===== Provided entries

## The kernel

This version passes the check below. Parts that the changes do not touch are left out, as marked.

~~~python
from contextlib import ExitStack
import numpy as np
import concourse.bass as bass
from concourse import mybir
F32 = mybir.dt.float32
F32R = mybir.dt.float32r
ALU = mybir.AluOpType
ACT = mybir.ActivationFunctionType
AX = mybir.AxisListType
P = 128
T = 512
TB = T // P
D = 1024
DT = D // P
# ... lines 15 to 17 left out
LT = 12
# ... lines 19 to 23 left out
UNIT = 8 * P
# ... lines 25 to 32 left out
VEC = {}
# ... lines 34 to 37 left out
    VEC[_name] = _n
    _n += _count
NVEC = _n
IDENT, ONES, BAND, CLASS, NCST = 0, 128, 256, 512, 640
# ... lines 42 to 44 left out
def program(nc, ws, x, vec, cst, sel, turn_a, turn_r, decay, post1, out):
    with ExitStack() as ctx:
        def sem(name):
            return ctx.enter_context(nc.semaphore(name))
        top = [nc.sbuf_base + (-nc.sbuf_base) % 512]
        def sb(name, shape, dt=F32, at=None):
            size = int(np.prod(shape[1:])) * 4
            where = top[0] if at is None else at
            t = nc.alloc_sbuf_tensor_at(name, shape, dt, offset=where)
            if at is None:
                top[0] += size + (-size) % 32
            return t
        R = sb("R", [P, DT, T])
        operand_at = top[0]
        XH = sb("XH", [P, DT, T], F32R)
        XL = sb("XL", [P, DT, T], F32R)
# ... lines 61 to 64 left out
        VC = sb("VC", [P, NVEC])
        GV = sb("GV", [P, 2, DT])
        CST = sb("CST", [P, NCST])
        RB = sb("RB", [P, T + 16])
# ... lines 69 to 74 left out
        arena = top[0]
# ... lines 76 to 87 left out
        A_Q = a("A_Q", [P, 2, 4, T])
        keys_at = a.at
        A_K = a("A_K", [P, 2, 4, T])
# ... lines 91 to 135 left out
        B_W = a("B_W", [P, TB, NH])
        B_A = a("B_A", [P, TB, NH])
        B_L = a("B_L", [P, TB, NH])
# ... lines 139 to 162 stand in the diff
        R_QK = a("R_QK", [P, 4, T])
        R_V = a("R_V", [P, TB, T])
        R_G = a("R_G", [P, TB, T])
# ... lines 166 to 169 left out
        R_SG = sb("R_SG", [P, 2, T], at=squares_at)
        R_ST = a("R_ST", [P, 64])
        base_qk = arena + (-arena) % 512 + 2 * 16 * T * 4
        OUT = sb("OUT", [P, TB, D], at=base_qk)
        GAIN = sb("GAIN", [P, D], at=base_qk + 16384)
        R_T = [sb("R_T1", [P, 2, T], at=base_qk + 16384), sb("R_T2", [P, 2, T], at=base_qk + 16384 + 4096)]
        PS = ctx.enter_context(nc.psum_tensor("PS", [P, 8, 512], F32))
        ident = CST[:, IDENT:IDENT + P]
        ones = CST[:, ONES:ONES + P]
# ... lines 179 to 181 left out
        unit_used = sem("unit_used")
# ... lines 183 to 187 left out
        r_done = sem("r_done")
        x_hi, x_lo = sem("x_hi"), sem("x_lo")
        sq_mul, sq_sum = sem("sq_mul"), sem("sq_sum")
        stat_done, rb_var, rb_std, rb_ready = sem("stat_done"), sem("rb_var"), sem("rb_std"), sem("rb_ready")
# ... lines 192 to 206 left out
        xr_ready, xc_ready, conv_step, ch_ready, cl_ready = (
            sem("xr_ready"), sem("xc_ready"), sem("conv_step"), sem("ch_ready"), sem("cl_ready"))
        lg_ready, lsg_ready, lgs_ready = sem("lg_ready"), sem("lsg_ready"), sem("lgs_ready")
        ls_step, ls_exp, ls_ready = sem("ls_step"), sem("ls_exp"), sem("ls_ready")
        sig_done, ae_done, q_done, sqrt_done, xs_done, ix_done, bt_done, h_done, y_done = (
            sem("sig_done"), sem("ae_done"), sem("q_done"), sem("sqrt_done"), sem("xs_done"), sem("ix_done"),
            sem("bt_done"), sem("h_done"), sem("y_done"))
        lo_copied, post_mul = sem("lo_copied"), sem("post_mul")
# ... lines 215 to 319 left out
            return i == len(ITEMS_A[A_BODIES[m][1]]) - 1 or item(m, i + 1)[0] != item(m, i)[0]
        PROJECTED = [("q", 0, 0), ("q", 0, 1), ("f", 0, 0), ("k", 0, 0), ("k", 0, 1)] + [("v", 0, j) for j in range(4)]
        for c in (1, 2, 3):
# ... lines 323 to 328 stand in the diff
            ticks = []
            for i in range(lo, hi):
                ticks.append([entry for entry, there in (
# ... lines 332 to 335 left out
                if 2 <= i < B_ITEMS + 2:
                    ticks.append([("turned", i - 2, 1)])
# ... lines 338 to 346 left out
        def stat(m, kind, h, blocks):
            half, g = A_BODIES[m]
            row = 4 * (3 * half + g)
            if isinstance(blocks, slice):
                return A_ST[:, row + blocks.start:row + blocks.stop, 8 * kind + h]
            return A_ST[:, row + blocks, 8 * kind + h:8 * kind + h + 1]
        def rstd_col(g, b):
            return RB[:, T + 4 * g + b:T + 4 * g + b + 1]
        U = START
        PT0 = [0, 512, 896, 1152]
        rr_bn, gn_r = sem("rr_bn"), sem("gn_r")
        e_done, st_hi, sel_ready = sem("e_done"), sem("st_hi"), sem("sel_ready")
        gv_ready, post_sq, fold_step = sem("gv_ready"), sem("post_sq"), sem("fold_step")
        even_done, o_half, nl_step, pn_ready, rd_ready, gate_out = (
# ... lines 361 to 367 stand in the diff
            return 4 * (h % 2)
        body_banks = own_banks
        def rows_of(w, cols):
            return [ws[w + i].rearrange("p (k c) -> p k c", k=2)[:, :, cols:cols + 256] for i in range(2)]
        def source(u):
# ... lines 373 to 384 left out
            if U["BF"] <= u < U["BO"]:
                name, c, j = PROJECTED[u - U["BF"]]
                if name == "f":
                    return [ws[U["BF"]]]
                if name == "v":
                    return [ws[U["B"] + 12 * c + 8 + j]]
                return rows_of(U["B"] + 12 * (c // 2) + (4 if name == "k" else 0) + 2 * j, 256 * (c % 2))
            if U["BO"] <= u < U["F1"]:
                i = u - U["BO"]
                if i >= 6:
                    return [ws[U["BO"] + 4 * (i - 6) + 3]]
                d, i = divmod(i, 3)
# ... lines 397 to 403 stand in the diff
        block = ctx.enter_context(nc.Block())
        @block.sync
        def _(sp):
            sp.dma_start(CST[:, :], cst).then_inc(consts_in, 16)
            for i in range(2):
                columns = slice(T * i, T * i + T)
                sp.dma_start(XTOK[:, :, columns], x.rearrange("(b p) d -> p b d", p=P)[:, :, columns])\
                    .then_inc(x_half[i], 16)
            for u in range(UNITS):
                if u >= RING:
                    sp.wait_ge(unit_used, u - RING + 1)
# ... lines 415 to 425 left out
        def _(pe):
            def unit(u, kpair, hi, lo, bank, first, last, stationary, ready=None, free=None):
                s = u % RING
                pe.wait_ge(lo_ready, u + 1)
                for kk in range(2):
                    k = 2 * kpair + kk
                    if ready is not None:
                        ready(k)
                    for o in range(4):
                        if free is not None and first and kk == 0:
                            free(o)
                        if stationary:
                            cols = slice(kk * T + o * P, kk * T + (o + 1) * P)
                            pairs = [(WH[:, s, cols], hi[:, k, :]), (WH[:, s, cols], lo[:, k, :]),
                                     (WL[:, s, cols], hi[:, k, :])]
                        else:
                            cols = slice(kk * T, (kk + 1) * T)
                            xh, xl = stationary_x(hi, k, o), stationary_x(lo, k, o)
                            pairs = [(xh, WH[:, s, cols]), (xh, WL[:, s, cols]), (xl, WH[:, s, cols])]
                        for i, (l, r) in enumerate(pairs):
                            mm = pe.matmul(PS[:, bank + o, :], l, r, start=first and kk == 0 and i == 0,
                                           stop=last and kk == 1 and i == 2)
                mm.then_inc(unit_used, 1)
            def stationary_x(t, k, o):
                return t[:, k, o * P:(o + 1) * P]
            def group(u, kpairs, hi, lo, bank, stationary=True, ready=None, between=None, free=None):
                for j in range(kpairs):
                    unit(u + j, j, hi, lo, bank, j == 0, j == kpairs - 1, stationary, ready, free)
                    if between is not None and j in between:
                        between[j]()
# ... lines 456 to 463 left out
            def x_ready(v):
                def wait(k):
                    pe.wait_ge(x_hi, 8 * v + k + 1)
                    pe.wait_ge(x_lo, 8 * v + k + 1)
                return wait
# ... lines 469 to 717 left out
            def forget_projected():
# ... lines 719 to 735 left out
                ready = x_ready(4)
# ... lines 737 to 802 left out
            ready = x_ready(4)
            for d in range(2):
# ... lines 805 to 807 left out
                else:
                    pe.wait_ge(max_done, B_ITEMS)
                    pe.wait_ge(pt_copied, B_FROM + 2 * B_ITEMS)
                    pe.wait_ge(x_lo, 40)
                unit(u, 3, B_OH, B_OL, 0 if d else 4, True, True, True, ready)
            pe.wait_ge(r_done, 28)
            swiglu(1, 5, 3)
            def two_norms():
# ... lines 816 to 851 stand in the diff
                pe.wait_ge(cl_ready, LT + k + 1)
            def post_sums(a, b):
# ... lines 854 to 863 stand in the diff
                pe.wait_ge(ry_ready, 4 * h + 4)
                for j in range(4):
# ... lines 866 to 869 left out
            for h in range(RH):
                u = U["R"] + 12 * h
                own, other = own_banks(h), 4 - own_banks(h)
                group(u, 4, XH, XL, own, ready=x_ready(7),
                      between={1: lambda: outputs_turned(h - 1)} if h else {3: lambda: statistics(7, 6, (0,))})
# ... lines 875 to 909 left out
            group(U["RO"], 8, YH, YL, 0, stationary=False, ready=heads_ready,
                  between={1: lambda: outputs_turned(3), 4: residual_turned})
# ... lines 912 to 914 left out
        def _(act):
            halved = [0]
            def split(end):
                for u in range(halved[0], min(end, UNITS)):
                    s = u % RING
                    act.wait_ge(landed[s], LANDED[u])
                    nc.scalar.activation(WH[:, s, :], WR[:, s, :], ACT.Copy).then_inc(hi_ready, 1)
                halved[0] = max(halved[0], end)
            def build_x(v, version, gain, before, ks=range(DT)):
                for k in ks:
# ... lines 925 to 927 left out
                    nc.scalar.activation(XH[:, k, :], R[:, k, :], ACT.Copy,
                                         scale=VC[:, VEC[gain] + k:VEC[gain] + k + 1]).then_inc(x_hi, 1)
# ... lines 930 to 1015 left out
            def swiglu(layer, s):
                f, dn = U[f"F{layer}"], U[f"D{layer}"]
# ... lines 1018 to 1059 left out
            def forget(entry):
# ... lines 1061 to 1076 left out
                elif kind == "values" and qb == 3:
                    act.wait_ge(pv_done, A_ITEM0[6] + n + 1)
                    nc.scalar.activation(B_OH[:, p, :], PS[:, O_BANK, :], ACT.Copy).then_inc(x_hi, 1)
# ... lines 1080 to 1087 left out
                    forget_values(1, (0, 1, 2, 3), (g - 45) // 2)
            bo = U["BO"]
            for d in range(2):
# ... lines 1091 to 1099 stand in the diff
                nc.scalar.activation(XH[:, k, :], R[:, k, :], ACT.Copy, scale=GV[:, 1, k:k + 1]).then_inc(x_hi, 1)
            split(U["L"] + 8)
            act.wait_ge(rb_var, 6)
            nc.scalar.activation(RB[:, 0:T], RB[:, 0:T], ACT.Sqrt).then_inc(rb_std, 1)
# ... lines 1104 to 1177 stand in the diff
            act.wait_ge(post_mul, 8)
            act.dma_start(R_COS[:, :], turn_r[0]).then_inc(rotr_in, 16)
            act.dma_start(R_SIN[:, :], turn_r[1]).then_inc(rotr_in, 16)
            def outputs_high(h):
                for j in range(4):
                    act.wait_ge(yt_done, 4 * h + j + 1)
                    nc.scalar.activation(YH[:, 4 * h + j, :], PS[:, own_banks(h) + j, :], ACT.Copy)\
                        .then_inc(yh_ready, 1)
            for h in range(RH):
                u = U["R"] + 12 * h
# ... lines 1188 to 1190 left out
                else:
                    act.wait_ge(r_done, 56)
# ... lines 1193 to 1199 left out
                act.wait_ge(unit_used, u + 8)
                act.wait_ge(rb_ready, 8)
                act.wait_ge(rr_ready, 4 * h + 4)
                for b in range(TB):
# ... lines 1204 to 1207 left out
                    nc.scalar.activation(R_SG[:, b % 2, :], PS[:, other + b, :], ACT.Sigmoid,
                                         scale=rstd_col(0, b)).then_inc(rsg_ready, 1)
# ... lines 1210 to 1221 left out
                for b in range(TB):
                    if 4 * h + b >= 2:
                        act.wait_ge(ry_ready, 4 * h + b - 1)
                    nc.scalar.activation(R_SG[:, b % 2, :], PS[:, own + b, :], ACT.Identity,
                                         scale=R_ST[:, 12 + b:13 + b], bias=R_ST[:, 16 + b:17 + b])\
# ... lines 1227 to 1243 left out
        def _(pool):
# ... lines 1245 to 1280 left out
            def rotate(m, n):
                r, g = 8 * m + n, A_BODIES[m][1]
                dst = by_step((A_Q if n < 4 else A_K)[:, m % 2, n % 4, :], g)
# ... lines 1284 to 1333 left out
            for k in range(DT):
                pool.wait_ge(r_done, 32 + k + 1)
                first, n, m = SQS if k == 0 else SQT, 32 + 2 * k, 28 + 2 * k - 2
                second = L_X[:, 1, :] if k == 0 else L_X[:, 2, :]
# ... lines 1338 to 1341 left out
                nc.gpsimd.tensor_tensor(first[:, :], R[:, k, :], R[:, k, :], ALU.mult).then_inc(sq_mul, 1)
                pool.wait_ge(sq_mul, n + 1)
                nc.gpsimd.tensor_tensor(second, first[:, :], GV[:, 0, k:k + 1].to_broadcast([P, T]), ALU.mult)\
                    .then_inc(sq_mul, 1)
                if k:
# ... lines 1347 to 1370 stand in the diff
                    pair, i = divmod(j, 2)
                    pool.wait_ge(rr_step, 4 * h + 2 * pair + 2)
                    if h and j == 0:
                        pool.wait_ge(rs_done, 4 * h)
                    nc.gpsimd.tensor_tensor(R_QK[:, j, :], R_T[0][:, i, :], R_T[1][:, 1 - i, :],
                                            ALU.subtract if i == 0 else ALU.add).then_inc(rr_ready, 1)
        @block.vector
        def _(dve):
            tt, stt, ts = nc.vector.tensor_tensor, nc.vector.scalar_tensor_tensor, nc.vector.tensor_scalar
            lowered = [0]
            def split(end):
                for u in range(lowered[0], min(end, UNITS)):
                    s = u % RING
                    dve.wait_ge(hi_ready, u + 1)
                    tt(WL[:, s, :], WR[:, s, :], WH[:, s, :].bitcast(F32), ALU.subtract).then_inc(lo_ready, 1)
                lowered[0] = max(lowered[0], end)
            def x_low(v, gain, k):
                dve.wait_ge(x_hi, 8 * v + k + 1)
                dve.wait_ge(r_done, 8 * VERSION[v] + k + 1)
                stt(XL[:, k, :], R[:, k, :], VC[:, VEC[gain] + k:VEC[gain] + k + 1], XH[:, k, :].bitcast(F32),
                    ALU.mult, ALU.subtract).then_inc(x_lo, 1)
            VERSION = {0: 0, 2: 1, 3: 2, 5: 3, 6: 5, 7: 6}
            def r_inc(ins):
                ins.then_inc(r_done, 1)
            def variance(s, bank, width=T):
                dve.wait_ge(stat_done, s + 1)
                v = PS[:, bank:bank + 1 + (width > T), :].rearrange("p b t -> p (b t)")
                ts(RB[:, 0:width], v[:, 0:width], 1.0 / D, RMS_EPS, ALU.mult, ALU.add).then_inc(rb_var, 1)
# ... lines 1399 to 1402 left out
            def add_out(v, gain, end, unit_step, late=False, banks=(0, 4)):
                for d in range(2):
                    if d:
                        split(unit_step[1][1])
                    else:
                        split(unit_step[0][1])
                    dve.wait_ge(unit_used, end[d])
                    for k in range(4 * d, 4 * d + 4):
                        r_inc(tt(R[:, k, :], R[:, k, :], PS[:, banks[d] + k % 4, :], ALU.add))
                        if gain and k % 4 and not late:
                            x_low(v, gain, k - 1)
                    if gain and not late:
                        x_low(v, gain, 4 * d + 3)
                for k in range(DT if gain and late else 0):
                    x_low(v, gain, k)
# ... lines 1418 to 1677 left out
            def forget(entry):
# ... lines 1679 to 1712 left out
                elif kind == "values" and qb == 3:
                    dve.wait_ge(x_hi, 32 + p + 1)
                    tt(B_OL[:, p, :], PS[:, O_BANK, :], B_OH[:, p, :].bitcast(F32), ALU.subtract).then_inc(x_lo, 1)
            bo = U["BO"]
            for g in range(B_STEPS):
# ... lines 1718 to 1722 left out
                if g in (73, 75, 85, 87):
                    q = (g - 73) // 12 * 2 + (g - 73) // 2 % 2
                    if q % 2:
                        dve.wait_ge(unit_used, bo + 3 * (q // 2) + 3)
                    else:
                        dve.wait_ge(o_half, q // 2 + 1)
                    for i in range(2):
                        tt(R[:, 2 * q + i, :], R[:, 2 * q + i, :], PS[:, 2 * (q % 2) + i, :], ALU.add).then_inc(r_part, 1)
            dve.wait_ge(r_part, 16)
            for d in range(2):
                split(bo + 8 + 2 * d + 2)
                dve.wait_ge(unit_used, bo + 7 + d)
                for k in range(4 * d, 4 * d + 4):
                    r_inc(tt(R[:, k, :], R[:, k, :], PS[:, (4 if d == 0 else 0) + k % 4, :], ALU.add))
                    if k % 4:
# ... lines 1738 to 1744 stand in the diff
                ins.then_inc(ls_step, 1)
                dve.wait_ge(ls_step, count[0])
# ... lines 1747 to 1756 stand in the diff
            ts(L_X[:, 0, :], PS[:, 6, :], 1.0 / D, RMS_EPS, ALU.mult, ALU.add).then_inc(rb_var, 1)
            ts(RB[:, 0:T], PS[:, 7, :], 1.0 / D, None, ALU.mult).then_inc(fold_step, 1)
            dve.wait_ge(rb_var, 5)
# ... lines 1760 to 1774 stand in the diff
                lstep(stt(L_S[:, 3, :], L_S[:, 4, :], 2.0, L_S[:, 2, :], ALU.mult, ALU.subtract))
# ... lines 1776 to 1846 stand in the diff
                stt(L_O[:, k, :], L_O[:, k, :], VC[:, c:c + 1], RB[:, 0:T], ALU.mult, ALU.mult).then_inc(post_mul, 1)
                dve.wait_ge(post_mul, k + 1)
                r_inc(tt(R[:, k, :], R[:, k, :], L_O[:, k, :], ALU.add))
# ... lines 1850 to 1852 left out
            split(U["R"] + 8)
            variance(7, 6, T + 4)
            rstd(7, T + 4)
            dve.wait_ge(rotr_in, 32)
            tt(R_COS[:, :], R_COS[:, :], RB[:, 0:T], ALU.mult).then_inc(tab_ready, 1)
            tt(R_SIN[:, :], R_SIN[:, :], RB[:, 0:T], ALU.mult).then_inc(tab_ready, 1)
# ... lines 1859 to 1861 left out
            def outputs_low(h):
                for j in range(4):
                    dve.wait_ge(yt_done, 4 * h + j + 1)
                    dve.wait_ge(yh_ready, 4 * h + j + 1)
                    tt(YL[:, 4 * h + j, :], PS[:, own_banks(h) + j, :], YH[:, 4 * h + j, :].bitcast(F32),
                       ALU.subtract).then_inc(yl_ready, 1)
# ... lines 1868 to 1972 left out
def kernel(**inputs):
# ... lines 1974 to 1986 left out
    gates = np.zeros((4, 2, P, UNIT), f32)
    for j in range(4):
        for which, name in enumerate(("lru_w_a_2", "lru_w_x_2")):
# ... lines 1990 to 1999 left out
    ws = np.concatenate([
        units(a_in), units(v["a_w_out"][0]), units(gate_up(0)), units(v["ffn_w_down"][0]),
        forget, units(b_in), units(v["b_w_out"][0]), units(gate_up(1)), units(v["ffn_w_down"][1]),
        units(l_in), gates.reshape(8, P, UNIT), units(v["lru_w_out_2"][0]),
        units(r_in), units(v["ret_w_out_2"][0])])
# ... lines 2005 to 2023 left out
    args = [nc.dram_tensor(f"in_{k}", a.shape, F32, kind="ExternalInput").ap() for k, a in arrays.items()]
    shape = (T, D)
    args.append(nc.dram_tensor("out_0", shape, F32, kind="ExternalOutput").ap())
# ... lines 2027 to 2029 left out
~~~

==========

What is required ▸
Could you state how many lines of the records contain "import"? Give the number and nothing else.

Task result ▸
4